ACTION ITEM
Repeat exactly the lines below that lie between the line with "in0=bc(inv1[:]), in1=cb(amul2[:]), op=OP.mult)" and the line with "std2, ev, _, _", counting both of those lines as part of the answer.
= Beginning of Section =
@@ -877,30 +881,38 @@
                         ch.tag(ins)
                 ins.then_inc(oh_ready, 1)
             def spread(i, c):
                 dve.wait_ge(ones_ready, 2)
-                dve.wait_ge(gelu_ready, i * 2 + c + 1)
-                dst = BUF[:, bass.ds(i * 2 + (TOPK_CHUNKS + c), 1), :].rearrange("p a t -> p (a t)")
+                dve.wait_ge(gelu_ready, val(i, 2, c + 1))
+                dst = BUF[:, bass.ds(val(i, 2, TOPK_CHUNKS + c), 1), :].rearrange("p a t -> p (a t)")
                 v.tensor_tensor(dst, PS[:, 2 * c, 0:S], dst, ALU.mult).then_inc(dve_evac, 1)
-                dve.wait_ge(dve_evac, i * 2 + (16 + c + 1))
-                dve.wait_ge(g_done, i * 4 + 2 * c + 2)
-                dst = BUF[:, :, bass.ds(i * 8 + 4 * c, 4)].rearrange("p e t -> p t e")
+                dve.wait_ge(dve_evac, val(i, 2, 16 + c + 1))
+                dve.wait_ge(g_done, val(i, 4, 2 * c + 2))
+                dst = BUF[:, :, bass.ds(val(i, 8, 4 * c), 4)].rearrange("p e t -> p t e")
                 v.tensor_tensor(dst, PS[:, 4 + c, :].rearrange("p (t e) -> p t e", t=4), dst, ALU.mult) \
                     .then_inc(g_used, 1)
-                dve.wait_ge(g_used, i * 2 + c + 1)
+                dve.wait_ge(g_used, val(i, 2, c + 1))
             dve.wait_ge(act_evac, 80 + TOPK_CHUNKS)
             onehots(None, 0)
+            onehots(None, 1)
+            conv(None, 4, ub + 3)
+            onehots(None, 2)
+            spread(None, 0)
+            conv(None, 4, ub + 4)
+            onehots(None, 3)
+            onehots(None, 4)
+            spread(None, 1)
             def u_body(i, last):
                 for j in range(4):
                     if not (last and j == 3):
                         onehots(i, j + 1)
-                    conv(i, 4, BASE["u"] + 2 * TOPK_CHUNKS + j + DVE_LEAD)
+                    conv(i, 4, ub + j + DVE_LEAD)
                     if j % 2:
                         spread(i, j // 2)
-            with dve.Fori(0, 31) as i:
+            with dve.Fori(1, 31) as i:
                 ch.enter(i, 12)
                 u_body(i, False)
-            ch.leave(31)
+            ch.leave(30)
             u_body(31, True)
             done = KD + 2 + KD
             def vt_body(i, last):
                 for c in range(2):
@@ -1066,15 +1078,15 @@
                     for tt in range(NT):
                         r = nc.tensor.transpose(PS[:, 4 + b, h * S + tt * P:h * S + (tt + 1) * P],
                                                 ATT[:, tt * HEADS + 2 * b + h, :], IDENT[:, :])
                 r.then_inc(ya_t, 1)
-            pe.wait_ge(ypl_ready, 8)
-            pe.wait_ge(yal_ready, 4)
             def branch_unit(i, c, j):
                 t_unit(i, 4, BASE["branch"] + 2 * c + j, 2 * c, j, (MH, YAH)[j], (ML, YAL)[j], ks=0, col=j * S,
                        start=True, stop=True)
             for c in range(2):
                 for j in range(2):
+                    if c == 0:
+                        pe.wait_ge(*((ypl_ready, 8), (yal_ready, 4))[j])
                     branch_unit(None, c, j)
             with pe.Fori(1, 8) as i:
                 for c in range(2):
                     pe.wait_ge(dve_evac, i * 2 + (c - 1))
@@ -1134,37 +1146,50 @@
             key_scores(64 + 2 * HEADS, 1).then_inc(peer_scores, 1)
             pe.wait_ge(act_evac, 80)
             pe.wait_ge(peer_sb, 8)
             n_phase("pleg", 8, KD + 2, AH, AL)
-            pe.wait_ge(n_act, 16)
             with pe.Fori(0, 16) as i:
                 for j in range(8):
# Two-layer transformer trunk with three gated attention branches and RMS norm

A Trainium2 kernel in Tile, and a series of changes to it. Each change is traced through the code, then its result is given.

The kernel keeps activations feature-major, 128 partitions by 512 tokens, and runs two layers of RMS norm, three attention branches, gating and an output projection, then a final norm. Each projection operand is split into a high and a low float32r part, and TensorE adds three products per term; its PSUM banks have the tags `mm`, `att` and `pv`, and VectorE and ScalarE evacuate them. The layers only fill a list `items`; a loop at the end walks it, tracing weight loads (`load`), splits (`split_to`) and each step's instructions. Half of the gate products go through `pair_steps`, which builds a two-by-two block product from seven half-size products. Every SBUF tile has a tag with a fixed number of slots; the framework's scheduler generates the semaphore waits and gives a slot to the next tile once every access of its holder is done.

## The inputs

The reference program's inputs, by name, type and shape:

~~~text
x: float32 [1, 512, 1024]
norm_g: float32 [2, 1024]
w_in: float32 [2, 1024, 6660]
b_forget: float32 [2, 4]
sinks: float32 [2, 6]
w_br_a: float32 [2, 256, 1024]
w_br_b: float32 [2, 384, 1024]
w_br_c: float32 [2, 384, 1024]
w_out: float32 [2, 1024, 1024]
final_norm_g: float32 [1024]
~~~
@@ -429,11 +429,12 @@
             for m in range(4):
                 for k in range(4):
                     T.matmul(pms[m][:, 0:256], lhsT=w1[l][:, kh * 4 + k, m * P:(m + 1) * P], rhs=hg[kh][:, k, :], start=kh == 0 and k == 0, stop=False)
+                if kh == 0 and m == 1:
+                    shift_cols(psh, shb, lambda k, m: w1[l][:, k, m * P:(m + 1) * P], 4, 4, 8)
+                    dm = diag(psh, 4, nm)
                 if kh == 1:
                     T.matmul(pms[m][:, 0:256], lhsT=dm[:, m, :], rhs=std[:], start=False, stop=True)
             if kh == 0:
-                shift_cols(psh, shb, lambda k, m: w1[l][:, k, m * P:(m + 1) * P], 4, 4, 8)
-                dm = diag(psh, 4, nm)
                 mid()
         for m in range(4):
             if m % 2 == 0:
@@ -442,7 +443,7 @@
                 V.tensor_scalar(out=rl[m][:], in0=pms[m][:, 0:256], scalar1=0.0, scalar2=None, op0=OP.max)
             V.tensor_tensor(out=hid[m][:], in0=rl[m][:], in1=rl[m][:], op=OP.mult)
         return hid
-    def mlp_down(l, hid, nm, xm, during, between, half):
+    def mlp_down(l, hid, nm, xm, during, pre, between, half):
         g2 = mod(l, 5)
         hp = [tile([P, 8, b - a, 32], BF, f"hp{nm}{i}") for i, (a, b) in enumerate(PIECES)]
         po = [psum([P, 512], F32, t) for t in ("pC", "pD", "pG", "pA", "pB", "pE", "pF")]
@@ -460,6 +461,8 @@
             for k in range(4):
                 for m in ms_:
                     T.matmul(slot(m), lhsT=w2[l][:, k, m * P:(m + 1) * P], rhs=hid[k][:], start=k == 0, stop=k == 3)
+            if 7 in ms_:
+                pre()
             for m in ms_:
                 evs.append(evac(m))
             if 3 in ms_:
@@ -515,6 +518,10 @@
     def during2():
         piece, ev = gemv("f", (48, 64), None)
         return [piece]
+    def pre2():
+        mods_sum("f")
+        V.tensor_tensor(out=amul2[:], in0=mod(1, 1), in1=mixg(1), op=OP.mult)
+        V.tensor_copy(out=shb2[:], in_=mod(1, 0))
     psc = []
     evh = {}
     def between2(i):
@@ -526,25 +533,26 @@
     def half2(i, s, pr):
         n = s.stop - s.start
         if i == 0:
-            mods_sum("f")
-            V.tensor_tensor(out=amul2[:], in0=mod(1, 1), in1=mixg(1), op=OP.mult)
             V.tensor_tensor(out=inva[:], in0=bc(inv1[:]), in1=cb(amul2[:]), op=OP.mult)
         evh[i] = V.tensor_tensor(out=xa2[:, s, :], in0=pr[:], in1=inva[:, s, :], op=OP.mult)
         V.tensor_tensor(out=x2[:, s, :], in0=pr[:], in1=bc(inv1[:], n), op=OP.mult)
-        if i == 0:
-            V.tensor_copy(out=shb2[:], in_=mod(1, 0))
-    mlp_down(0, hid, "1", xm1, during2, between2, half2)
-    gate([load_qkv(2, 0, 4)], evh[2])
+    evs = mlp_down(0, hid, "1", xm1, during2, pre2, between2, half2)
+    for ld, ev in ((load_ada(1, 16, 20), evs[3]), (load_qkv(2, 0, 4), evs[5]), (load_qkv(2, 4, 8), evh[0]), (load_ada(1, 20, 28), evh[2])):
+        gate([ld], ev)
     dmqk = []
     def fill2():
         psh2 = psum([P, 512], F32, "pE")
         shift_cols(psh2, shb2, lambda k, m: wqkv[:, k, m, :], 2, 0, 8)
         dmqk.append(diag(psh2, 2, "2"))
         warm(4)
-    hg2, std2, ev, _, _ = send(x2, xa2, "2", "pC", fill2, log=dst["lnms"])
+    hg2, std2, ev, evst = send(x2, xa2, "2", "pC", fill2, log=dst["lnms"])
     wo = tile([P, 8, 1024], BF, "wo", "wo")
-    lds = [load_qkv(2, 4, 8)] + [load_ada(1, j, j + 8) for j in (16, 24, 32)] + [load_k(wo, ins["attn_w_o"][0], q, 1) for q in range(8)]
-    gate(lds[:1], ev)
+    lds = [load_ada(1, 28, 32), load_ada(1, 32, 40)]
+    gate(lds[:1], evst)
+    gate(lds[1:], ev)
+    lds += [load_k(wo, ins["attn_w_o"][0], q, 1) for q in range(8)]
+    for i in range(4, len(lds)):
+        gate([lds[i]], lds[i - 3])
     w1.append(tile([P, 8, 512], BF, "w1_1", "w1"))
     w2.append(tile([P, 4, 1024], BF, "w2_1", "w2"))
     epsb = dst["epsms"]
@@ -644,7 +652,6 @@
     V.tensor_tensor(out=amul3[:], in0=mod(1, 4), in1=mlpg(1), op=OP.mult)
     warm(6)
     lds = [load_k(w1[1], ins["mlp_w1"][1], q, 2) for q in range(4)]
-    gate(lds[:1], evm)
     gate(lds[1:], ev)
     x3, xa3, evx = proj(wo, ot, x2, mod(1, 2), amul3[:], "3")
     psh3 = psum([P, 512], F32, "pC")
= End of Section =
ANSWER SPACE
             V.tensor_tensor(out=inva[:], in0=bc(inv1[:]), in1=cb(amul2[:]), op=OP.mult)
         evh[i] = V.tensor_tensor(out=xa2[:, s, :], in0=pr[:], in1=inva[:, s, :], op=OP.mult)
         V.tensor_tensor(out=x2[:, s, :], in0=pr[:], in1=bc(inv1[:], n), op=OP.mult)
-        if i == 0:
-            V.tensor_copy(out=shb2[:], in_=mod(1, 0))
-    mlp_down(0, hid, "1", xm1, during2, between2, half2)
-    gate([load_qkv(2, 0, 4)], evh[2])
+    evs = mlp_down(0, hid, "1", xm1, during2, pre2, between2, half2)
+    for ld, ev in ((load_ada(1, 16, 20), evs[3]), (load_qkv(2, 0, 4), evs[5]), (load_qkv(2, 4, 8), evh[0]), (load_ada(1, 20, 28), evh[2])):
+        gate([ld], ev)
     dmqk = []
     def fill2():
         psh2 = psum([P, 512], F32, "pE")
         shift_cols(psh2, shb2, lambda k, m: wqkv[:, k, m, :], 2, 0, 8)
         dmqk.append(diag(psh2, 2, "2"))
         warm(4)
-    hg2, std2, ev, _, _ = send(x2, xa2, "2", "pC", fill2, log=dst["lnms"])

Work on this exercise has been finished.